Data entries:
########

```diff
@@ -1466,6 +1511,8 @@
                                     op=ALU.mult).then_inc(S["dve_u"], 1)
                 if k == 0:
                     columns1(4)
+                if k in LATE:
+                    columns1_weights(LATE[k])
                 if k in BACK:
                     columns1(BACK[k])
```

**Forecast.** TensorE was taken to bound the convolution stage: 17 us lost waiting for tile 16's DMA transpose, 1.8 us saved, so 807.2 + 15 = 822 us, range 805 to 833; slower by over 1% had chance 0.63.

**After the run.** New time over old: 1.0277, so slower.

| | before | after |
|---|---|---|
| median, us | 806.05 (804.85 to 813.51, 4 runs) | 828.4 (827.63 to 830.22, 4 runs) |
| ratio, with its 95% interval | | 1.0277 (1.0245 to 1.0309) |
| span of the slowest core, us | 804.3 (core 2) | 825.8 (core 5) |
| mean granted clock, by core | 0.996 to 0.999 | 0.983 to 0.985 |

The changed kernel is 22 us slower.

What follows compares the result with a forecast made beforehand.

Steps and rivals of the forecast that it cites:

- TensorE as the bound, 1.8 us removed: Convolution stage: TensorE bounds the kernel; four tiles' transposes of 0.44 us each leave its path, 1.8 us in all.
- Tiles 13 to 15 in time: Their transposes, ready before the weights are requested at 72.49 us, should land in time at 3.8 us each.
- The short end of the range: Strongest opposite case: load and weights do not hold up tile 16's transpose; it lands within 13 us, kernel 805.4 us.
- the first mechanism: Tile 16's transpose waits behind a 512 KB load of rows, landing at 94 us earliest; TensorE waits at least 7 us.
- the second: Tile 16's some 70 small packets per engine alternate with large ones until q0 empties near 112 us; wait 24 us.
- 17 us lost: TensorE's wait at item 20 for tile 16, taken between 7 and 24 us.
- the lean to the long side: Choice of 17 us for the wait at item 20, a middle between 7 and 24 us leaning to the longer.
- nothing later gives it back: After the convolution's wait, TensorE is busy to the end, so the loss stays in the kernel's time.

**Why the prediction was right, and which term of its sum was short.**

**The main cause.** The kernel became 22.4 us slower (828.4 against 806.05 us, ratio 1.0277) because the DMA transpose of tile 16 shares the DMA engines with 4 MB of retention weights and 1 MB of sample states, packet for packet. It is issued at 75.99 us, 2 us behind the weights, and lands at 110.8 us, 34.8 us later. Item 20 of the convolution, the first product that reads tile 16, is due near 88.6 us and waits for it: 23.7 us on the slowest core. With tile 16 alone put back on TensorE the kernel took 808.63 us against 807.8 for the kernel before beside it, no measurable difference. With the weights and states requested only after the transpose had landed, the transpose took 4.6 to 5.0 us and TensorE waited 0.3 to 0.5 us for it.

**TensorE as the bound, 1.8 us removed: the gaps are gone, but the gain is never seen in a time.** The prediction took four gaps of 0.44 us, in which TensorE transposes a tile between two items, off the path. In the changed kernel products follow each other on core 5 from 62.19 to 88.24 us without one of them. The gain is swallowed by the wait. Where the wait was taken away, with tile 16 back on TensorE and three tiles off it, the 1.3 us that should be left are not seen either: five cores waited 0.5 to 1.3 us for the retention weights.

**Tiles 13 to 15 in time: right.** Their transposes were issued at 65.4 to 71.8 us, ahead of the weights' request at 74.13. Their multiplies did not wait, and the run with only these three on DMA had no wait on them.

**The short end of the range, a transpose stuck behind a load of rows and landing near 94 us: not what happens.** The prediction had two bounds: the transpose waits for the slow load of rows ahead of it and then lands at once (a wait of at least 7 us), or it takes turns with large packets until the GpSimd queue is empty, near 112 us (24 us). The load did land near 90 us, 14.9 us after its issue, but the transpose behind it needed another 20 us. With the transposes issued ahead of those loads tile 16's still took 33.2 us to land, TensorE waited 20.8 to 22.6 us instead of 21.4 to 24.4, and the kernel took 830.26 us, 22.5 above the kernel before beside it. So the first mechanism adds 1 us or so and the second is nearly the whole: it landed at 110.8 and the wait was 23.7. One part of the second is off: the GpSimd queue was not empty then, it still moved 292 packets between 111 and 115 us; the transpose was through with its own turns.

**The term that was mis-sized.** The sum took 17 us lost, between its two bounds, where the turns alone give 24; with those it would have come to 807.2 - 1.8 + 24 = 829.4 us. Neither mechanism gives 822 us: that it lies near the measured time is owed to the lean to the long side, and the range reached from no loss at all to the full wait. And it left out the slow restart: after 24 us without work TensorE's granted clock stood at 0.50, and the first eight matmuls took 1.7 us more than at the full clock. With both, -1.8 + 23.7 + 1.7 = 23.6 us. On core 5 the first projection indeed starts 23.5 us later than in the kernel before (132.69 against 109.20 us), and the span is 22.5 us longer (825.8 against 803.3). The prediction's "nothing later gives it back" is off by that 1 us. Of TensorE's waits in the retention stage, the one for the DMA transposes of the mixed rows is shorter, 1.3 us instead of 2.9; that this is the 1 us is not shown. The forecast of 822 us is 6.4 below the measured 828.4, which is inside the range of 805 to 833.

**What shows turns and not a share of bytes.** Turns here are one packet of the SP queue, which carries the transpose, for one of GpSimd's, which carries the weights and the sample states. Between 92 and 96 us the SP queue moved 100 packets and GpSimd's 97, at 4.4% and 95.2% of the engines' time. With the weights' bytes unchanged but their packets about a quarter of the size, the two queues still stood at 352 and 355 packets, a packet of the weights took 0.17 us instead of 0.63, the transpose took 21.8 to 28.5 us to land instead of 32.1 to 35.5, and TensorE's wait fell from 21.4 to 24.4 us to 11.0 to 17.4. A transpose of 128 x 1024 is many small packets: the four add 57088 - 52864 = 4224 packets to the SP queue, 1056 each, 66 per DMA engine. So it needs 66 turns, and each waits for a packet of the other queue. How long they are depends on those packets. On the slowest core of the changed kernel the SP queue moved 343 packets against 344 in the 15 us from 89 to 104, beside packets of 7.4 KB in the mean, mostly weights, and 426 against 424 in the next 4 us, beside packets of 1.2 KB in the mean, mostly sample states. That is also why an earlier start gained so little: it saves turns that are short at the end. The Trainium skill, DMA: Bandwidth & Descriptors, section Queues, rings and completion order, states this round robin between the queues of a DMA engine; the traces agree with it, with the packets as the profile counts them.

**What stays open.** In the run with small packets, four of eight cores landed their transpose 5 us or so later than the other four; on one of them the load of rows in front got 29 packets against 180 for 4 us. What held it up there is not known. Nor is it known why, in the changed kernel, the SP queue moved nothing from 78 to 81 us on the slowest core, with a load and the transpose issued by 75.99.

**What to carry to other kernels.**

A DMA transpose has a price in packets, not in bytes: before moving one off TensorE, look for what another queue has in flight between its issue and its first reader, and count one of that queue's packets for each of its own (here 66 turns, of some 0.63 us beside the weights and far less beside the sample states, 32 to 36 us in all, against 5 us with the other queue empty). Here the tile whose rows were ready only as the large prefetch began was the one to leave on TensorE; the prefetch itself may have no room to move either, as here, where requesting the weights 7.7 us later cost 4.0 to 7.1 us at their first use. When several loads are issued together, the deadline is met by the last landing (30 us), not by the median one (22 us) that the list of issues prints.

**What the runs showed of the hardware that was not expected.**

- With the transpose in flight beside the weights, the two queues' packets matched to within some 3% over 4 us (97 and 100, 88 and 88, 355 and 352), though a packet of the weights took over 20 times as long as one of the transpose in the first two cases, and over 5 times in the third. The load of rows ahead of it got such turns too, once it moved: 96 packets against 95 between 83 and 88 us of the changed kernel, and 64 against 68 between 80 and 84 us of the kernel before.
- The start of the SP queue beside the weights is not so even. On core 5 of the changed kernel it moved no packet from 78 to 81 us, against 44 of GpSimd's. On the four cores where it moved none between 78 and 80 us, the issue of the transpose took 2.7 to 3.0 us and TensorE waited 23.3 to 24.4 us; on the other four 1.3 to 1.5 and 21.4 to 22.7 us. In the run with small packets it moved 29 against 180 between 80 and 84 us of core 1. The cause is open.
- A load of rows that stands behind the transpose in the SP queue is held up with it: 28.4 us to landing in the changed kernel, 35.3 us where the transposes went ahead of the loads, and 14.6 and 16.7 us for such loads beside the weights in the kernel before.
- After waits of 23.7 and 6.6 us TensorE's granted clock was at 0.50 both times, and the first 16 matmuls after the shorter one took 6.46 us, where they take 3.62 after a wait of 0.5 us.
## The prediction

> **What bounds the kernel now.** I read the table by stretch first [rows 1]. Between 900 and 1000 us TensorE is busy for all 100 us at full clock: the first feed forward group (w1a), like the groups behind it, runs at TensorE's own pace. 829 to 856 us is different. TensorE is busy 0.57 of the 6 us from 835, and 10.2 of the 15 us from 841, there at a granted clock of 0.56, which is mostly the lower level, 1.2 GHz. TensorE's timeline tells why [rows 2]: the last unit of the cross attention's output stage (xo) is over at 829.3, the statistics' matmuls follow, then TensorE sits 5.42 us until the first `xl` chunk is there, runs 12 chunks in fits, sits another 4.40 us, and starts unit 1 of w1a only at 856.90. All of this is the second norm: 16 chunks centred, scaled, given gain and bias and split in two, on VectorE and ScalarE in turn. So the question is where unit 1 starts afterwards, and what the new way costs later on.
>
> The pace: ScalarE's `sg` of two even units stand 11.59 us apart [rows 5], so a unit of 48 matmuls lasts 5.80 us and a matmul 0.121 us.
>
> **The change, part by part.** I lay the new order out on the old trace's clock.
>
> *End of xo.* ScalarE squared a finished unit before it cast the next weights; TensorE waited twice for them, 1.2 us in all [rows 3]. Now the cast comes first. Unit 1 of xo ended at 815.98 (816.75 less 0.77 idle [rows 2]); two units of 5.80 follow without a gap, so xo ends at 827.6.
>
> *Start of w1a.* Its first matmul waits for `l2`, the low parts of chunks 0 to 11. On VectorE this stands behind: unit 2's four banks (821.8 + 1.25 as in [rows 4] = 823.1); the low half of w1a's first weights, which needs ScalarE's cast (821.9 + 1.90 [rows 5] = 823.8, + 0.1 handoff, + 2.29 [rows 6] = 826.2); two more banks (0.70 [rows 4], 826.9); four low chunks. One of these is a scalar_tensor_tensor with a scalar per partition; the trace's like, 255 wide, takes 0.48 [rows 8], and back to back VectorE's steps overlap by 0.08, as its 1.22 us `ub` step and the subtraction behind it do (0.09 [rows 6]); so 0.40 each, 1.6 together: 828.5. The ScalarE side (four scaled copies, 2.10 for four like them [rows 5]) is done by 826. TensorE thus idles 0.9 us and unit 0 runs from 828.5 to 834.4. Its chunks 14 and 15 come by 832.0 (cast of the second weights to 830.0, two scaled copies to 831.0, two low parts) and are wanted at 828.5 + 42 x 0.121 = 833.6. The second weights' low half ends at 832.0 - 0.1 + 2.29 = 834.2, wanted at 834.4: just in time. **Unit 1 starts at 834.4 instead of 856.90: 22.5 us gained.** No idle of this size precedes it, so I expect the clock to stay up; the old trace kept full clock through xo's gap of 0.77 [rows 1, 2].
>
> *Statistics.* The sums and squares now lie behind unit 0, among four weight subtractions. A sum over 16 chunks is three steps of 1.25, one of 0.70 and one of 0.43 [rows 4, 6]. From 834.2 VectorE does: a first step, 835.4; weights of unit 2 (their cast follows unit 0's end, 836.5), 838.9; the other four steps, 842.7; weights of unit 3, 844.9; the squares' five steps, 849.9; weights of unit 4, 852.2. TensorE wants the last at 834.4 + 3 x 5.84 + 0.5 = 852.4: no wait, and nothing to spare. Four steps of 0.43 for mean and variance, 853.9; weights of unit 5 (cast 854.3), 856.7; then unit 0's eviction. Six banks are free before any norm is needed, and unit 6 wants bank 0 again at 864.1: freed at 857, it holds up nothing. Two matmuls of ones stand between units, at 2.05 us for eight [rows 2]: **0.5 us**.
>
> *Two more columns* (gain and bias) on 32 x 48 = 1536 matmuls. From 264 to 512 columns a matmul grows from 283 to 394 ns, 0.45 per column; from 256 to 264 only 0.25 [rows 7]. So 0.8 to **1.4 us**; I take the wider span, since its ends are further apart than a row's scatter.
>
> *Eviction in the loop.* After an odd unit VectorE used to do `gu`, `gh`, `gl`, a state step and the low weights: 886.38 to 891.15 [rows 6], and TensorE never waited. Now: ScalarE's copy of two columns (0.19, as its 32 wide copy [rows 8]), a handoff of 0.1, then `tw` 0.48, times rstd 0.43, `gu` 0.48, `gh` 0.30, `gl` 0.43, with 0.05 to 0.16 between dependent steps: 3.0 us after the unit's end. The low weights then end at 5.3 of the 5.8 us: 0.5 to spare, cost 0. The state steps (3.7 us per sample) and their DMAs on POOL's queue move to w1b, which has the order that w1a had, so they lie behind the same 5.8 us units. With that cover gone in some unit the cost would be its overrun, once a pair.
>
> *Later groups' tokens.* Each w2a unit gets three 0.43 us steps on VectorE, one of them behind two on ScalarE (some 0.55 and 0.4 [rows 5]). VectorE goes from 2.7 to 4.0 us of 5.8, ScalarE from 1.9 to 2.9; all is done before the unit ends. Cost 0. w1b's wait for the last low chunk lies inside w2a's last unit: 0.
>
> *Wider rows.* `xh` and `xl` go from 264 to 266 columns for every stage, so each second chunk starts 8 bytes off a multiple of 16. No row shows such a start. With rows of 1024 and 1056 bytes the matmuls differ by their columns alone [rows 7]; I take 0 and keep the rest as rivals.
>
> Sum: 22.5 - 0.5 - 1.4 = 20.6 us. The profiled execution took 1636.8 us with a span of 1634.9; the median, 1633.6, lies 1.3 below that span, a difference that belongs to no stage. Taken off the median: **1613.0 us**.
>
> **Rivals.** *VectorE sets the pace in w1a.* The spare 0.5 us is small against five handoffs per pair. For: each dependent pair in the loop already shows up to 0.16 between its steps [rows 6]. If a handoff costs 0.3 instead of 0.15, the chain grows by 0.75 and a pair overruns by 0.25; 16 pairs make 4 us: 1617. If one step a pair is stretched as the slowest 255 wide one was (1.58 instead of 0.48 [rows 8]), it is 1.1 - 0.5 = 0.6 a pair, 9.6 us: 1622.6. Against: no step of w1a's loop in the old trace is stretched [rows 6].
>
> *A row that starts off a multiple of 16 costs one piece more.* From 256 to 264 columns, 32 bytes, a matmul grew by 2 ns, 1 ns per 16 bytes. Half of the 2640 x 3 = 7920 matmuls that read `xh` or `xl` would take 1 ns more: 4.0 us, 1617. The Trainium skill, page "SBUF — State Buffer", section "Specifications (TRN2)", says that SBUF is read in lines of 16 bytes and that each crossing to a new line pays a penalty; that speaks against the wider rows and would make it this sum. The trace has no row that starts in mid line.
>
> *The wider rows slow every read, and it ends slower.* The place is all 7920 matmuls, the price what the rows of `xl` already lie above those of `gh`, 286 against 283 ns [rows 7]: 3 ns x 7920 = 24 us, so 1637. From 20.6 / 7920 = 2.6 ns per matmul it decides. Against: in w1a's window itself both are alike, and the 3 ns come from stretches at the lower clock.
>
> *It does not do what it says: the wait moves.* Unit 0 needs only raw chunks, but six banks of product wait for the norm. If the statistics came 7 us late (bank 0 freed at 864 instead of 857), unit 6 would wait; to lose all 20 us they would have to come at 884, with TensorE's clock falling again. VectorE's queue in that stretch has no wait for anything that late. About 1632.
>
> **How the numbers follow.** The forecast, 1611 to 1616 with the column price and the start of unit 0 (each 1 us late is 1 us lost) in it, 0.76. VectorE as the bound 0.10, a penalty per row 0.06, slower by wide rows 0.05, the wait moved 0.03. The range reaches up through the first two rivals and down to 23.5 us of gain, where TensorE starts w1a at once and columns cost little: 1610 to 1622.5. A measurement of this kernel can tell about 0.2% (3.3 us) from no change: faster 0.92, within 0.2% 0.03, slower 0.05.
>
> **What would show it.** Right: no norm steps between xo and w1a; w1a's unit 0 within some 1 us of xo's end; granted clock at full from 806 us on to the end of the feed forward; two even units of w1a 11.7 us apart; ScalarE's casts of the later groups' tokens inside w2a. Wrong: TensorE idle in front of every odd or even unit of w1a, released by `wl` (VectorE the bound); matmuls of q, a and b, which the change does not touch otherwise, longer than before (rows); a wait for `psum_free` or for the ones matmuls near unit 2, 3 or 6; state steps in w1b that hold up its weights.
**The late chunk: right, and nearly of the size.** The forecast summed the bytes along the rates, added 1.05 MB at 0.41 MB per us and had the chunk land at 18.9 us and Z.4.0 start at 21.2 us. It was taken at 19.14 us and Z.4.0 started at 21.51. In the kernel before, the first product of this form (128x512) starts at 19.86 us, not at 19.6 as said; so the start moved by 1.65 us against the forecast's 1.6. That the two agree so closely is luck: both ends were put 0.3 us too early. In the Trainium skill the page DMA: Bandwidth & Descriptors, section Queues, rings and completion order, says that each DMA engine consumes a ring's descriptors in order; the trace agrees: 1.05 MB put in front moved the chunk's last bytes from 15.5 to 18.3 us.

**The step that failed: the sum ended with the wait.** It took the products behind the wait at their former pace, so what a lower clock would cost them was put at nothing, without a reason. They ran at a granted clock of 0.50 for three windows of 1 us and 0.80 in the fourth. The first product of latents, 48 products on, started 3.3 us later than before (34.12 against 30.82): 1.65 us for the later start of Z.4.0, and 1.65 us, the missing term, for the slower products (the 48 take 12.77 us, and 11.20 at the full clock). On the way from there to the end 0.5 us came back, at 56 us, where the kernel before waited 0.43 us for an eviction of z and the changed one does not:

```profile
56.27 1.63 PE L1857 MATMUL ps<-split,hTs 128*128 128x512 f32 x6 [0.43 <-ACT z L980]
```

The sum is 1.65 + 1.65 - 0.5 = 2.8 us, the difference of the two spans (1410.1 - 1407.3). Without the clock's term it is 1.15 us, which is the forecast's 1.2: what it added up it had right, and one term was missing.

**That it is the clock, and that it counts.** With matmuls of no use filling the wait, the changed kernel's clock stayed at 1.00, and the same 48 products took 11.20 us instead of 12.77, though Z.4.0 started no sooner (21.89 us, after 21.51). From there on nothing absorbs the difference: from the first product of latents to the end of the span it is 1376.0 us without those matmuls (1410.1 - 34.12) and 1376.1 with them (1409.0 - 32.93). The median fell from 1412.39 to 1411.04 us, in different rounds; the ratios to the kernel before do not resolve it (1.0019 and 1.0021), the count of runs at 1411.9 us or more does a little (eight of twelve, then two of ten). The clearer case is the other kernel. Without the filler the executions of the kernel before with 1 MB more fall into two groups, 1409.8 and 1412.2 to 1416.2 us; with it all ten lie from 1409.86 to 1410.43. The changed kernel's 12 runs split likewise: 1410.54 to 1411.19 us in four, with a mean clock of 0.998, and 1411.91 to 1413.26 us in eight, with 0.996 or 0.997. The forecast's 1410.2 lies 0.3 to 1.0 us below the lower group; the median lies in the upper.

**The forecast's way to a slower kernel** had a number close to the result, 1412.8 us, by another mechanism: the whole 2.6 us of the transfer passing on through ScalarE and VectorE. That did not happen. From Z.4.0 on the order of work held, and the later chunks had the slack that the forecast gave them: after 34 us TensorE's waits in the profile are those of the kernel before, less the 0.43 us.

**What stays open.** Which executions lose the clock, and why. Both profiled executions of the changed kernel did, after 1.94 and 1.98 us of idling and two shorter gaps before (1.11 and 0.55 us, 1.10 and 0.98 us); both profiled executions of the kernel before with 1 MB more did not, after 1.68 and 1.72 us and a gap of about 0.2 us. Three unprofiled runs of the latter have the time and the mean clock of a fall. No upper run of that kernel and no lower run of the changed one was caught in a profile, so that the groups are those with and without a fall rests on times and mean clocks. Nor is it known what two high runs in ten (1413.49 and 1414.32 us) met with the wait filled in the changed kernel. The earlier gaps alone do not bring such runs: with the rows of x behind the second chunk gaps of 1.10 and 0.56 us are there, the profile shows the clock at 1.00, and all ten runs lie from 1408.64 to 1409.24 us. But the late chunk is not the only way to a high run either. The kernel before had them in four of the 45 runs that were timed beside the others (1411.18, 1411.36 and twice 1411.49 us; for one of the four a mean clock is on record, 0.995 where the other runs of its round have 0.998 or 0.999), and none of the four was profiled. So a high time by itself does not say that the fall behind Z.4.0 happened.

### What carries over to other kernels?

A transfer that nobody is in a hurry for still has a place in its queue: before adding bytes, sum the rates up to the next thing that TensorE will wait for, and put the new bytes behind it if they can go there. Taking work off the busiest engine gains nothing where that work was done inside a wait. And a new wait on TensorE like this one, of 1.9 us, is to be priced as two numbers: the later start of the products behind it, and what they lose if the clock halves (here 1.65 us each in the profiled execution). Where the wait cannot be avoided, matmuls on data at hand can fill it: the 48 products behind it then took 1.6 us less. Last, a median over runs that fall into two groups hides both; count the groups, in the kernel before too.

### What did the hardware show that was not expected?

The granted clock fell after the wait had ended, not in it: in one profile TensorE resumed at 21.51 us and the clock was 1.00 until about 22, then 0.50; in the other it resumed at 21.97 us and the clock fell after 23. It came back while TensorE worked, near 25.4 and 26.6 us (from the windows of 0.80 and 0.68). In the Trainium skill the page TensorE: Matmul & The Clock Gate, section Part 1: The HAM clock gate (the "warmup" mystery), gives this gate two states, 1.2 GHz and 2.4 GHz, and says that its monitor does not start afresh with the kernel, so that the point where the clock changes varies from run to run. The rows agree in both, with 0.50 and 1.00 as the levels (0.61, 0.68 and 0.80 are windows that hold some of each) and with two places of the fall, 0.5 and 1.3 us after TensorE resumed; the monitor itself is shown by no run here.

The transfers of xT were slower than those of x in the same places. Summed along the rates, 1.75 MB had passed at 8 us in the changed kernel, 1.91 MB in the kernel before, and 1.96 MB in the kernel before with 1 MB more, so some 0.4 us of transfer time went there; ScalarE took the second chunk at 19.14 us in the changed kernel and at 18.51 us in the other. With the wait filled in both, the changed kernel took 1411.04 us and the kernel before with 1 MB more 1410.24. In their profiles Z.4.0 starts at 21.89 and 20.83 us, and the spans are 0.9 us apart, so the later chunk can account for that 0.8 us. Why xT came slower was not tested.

########

• _YOUR OBJECTIVE_: The answer should be an exact copy of the lines from the first line of the data through the line with "- Tiles 13 to" and should contain nothing else.

• _RESULT FOR THIS TASK_:
```diff
@@ -1466,6 +1511,8 @@
                                     op=ALU.mult).then_inc(S["dve_u"], 1)
                 if k == 0:
                     columns1(4)
+                if k in LATE:
+                    columns1_weights(LATE[k])
                 if k in BACK:
                     columns1(BACK[k])
```

**Forecast.** TensorE was taken to bound the convolution stage: 17 us lost waiting for tile 16's DMA transpose, 1.8 us saved, so 807.2 + 15 = 822 us, range 805 to 833; slower by over 1% had chance 0.63.

**After the run.** New time over old: 1.0277, so slower.

| | before | after |
|---|---|---|
| median, us | 806.05 (804.85 to 813.51, 4 runs) | 828.4 (827.63 to 830.22, 4 runs) |
| ratio, with its 95% interval | | 1.0277 (1.0245 to 1.0309) |
| span of the slowest core, us | 804.3 (core 2) | 825.8 (core 5) |
| mean granted clock, by core | 0.996 to 0.999 | 0.983 to 0.985 |

The changed kernel is 22 us slower.

What follows compares the result with a forecast made beforehand.

Steps and rivals of the forecast that it cites:

- TensorE as the bound, 1.8 us removed: Convolution stage: TensorE bounds the kernel; four tiles' transposes of 0.44 us each leave its path, 1.8 us in all.
- Tiles 13 to 15 in time: Their transposes, ready before the weights are requested at 72.49 us, should land in time at 3.8 us each.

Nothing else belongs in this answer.